▶ **Problem details**:
Filter task. Return each line of the material that holds the string "vector".

▶ **Stored data**:
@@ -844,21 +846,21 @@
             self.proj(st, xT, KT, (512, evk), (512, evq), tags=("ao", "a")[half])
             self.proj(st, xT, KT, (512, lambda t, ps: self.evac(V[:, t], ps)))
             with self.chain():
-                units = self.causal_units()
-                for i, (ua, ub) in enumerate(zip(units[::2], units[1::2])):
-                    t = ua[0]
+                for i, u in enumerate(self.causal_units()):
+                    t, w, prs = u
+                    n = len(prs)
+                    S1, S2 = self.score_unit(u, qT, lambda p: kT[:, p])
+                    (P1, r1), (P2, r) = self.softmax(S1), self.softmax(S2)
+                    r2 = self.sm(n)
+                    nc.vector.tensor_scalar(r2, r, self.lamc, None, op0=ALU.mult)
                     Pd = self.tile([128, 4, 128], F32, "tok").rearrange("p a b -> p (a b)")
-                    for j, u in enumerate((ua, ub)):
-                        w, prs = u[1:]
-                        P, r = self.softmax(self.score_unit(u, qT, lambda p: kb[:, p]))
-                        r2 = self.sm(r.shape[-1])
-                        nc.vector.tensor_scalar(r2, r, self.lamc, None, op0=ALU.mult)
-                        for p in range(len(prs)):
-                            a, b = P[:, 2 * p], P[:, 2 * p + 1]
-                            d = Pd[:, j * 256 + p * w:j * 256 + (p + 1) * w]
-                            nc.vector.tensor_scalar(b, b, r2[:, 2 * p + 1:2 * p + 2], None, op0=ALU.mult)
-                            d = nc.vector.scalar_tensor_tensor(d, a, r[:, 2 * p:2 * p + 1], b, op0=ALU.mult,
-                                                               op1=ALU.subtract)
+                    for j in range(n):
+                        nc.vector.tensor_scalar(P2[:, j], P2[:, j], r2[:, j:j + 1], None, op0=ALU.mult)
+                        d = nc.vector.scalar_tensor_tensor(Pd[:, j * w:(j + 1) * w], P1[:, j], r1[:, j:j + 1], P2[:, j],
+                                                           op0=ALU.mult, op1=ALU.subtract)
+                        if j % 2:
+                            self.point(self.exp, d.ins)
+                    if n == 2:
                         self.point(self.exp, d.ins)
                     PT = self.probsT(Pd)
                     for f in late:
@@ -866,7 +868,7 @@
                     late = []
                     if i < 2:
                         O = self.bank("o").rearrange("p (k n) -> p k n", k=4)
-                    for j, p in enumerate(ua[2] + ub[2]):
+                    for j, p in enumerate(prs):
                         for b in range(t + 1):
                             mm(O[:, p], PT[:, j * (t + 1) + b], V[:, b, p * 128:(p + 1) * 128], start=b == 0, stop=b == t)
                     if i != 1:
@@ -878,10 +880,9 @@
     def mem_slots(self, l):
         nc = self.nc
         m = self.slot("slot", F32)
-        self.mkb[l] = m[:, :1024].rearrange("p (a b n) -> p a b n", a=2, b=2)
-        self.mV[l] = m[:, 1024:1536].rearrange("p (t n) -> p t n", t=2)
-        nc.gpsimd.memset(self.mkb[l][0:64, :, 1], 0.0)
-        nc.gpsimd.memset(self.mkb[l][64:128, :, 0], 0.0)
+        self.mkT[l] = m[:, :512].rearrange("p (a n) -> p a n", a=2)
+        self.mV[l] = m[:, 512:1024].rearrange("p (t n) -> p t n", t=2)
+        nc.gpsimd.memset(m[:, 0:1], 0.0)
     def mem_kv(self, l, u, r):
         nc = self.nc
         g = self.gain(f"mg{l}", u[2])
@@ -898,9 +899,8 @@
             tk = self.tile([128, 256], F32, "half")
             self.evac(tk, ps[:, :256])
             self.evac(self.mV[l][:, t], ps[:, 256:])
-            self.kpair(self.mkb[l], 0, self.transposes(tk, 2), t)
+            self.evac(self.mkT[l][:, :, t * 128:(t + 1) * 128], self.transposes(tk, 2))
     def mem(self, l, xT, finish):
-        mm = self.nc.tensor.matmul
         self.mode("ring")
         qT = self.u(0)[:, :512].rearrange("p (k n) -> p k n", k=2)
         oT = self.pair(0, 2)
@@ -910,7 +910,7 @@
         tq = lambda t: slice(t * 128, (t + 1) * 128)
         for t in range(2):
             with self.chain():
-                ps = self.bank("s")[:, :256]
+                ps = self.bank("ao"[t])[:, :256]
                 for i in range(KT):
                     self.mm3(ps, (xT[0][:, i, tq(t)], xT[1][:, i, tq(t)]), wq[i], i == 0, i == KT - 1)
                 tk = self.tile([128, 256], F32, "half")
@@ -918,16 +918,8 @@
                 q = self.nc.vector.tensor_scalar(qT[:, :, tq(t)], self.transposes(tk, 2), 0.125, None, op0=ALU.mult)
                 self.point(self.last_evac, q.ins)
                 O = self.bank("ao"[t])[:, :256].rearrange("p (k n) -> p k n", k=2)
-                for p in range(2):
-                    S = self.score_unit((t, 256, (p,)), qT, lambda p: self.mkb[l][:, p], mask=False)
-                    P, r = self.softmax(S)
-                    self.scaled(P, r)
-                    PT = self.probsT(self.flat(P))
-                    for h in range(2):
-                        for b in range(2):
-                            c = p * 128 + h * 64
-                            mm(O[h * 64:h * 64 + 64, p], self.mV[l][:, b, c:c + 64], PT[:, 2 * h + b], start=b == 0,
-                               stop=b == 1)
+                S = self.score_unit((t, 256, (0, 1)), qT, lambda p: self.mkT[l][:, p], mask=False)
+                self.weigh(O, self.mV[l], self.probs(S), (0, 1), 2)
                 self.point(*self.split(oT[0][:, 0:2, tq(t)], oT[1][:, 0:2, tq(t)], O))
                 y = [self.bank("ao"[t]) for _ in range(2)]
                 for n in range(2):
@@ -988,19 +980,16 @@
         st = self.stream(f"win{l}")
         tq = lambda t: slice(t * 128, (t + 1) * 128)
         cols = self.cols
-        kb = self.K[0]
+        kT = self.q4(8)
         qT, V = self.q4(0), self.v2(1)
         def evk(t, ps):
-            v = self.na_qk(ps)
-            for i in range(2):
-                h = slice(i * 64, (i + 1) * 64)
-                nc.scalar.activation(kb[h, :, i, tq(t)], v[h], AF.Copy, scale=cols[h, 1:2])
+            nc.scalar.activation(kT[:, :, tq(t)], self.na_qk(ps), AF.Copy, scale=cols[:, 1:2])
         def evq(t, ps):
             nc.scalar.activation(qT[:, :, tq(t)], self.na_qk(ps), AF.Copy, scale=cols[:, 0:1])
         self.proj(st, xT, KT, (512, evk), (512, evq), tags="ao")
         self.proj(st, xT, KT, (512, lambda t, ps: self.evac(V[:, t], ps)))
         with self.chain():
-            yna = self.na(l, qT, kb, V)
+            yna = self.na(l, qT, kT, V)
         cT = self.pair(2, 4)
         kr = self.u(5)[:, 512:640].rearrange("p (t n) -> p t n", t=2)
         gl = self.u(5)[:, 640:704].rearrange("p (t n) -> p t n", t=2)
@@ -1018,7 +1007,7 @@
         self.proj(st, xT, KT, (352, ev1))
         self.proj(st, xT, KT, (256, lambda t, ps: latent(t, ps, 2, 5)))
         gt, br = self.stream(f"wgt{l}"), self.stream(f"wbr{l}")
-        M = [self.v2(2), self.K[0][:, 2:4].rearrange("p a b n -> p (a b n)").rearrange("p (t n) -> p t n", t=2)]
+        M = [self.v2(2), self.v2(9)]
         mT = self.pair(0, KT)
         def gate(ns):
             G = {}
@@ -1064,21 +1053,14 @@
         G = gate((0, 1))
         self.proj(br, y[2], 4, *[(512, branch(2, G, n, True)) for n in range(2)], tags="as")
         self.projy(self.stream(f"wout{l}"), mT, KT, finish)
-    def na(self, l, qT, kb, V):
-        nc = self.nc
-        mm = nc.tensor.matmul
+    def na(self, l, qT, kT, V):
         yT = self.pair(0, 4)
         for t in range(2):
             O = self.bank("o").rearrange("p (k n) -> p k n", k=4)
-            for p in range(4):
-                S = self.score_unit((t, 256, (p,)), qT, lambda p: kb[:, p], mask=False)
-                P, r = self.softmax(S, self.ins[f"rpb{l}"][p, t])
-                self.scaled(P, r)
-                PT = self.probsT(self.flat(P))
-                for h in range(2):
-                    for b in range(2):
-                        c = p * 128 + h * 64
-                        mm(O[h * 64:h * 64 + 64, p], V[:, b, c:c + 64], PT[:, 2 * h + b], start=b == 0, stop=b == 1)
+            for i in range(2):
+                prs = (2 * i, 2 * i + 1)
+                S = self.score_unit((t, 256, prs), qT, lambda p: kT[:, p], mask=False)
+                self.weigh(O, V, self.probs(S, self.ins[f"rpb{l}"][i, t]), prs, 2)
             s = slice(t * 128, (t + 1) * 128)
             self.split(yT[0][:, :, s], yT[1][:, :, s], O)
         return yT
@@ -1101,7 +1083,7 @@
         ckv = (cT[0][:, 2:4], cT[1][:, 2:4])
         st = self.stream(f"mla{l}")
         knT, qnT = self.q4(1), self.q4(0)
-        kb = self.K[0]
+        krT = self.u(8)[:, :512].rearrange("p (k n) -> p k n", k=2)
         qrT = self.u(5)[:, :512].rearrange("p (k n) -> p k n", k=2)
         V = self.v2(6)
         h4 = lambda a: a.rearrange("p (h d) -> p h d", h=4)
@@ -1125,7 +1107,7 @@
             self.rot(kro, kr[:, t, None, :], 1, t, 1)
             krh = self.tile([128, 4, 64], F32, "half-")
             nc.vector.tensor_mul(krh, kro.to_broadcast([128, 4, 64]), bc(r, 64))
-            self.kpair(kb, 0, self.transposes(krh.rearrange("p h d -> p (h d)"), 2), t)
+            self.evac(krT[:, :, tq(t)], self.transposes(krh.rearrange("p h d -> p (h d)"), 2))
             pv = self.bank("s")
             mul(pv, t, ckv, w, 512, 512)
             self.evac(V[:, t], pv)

▶ **Answer to the problem**:
+                    nc.vector.tensor_scalar(r2, r, self.lamc, None, op0=ALU.mult)
-                        nc.vector.tensor_scalar(r2, r, self.lamc, None, op0=ALU.mult)
-                            nc.vector.tensor_scalar(b, b, r2[:, 2 * p + 1:2 * p + 2], None, op0=ALU.mult)
-                            d = nc.vector.scalar_tensor_tensor(d, a, r[:, 2 * p:2 * p + 1], b, op0=ALU.mult,
+                        nc.vector.tensor_scalar(P2[:, j], P2[:, j], r2[:, j:j + 1], None, op0=ALU.mult)
+                        d = nc.vector.scalar_tensor_tensor(Pd[:, j * w:(j + 1) * w], P1[:, j], r1[:, j:j + 1], P2[:, j],
                 q = self.nc.vector.tensor_scalar(qT[:, :, tq(t)], self.transposes(tk, 2), 0.125, None, op0=ALU.mult)
             nc.vector.tensor_mul(krh, kro.to_broadcast([128, 4, 64]), bc(r, 64))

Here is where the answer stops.